THE RECORDS section start
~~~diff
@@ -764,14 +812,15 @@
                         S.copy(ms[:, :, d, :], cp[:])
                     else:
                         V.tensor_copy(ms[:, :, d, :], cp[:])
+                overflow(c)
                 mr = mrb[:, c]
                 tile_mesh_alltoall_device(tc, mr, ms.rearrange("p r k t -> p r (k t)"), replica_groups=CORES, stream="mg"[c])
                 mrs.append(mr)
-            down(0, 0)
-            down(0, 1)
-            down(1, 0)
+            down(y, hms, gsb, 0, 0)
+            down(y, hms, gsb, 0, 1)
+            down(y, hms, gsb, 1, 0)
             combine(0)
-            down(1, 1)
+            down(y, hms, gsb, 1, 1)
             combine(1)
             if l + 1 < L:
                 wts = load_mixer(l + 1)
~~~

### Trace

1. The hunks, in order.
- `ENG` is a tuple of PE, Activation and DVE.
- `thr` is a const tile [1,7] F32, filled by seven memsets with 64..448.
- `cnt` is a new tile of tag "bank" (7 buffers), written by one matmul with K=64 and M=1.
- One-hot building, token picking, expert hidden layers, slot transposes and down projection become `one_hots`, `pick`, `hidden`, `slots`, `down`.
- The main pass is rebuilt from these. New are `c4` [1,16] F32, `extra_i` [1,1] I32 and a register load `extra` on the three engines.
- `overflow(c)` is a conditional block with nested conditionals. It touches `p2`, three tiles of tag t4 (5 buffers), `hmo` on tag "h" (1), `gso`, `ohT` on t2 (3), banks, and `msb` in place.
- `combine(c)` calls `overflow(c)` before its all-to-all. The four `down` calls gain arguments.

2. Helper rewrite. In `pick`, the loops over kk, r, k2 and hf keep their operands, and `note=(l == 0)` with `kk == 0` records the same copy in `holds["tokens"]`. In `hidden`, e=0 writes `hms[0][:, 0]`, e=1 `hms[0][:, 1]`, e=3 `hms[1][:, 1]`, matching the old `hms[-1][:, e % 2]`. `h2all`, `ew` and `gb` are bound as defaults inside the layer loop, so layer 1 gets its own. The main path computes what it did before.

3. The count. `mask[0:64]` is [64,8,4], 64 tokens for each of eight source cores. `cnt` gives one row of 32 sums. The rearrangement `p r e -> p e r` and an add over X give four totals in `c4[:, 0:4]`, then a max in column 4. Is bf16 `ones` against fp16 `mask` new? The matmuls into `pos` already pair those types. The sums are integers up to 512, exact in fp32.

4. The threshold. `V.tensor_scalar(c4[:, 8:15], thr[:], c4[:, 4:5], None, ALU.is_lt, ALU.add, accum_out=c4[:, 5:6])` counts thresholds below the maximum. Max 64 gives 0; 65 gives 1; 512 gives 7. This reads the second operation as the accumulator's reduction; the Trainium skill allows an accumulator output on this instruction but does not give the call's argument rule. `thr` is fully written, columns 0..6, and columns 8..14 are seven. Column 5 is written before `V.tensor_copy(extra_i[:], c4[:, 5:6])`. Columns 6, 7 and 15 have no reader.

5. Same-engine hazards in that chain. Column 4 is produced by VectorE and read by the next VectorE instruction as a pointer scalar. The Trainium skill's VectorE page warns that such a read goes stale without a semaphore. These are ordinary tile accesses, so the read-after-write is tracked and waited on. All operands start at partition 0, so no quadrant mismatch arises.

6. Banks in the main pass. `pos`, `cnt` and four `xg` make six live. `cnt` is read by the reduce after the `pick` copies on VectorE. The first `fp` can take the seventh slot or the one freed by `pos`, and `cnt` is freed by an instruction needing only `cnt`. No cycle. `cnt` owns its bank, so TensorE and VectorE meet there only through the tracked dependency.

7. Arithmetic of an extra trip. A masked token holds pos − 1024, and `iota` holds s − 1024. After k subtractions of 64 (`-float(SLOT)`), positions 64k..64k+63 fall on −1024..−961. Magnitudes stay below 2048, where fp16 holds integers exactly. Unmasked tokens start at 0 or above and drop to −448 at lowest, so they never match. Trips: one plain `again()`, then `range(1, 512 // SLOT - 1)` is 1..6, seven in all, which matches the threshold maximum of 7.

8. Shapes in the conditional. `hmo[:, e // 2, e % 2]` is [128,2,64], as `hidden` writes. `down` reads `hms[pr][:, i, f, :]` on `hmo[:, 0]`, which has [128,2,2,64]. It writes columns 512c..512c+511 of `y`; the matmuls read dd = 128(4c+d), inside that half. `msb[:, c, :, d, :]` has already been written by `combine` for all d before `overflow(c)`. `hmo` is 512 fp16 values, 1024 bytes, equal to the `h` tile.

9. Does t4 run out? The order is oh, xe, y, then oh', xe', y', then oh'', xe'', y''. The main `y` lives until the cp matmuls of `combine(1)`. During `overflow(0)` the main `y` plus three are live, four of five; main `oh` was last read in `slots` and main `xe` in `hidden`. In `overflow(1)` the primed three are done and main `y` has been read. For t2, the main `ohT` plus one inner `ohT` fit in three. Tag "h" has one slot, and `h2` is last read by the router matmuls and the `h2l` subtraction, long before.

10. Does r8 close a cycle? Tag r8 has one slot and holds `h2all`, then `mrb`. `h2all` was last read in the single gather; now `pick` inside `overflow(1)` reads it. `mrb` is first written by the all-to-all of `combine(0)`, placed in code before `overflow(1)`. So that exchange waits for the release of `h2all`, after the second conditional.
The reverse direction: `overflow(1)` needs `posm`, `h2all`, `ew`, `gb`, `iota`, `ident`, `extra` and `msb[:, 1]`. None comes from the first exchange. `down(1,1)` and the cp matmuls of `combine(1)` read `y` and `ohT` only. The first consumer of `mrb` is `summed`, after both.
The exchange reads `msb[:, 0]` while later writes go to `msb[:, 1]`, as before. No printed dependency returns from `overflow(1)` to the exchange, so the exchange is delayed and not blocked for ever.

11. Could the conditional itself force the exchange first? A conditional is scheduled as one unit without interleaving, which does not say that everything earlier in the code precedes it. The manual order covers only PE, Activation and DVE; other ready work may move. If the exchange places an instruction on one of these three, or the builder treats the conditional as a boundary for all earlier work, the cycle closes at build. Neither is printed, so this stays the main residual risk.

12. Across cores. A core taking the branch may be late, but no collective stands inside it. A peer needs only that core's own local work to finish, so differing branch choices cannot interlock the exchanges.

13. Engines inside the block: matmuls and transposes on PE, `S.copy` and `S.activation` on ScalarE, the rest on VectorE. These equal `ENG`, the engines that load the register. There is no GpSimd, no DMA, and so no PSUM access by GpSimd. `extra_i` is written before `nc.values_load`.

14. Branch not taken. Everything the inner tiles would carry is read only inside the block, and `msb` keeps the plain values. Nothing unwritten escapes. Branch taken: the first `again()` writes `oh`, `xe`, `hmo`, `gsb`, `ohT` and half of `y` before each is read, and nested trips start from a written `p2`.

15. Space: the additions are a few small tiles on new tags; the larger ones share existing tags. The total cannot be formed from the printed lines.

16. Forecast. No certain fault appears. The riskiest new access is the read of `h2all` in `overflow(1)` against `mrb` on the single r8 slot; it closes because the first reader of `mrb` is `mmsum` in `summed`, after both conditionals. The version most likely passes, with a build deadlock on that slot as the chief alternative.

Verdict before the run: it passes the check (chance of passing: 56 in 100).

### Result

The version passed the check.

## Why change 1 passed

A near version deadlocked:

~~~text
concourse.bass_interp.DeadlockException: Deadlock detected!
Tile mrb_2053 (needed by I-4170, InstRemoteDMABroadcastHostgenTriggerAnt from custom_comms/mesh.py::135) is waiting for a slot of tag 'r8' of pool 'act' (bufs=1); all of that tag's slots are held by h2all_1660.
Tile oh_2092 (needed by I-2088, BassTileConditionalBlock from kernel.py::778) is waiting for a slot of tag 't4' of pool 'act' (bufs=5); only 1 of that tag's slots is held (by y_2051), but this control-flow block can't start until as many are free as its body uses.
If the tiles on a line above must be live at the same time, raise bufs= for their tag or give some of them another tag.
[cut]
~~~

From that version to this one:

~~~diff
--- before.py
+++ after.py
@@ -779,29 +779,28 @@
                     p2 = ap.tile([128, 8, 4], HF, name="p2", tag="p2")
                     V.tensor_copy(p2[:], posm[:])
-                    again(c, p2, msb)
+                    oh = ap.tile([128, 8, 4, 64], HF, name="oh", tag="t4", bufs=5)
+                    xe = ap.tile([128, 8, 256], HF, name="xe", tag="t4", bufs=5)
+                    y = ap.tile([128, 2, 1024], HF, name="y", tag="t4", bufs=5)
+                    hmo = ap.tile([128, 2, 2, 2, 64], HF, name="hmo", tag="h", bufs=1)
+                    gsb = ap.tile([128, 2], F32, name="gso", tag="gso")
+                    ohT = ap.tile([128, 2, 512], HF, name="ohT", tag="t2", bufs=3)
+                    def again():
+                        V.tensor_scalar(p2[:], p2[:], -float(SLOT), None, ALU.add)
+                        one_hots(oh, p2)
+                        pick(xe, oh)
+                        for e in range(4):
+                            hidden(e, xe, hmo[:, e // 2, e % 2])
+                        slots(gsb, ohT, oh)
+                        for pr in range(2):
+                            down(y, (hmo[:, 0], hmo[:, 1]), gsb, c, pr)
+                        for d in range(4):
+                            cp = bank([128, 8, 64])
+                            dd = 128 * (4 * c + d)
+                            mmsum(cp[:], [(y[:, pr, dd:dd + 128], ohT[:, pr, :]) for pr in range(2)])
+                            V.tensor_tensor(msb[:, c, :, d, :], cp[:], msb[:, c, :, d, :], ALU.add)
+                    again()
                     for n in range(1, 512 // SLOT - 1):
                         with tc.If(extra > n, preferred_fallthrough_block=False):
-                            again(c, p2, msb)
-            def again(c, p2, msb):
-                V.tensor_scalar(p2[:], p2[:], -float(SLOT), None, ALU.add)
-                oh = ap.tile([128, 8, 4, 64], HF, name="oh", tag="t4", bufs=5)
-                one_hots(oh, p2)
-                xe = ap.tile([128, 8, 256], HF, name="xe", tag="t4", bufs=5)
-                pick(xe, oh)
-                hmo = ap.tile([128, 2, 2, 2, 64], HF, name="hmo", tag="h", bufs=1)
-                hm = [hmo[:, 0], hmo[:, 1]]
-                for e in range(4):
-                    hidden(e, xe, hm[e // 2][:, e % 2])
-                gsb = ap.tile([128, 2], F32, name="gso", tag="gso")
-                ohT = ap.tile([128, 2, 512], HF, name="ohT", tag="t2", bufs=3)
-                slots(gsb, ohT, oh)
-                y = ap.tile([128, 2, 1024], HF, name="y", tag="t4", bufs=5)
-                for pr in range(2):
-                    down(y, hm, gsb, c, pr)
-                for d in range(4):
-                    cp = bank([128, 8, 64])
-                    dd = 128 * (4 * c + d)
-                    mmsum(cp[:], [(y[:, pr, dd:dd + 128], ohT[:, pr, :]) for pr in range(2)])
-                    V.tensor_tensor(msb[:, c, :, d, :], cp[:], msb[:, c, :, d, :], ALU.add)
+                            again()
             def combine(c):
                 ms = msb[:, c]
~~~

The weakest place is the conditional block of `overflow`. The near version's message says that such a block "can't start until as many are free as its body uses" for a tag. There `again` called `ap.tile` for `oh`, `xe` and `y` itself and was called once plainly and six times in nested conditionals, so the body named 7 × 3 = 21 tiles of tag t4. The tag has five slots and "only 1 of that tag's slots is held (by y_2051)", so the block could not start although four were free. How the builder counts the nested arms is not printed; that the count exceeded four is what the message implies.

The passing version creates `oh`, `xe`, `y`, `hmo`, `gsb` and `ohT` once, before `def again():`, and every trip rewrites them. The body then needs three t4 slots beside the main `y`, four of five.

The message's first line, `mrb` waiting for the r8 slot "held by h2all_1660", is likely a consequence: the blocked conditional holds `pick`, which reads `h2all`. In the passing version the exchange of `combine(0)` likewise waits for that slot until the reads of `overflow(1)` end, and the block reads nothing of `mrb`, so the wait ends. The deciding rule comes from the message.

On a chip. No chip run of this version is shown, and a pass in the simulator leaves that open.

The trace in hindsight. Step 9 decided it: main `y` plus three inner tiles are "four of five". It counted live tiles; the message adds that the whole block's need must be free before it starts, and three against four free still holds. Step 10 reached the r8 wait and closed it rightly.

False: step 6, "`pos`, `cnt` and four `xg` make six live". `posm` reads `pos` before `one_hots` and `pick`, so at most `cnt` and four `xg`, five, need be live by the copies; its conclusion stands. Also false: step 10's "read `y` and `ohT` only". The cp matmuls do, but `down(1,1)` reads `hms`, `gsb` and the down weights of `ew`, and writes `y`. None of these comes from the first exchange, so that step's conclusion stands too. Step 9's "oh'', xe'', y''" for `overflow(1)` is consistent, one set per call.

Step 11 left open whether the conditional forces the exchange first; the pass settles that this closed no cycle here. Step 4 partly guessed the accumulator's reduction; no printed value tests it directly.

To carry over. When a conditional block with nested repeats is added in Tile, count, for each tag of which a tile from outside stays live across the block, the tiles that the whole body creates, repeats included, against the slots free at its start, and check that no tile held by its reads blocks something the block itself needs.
THE RECORDS section end
▸ TASK TO COMPLETE:
Each line from the top of the records through the one with "- One-hot building, token" should be returned exactly. Leave out everything else.

▸ RESPONSE FOR THIS EXERCISE:
~~~diff
@@ -764,14 +812,15 @@
                         S.copy(ms[:, :, d, :], cp[:])
                     else:
                         V.tensor_copy(ms[:, :, d, :], cp[:])
+                overflow(c)
                 mr = mrb[:, c]
                 tile_mesh_alltoall_device(tc, mr, ms.rearrange("p r k t -> p r (k t)"), replica_groups=CORES, stream="mg"[c])
                 mrs.append(mr)
-            down(0, 0)
-            down(0, 1)
-            down(1, 0)
+            down(y, hms, gsb, 0, 0)
+            down(y, hms, gsb, 0, 1)
+            down(y, hms, gsb, 1, 0)
             combine(0)
-            down(1, 1)
+            down(y, hms, gsb, 1, 1)
             combine(1)
             if l + 1 < L:
                 wts = load_mixer(l + 1)
~~~

### Trace

1. The hunks, in order.
- `ENG` is a tuple of PE, Activation and DVE.
- `thr` is a const tile [1,7] F32, filled by seven memsets with 64..448.
- `cnt` is a new tile of tag "bank" (7 buffers), written by one matmul with K=64 and M=1.
- One-hot building, token picking, expert hidden layers, slot transposes and down projection become `one_hots`, `pick`, `hidden`, `slots`, `down`.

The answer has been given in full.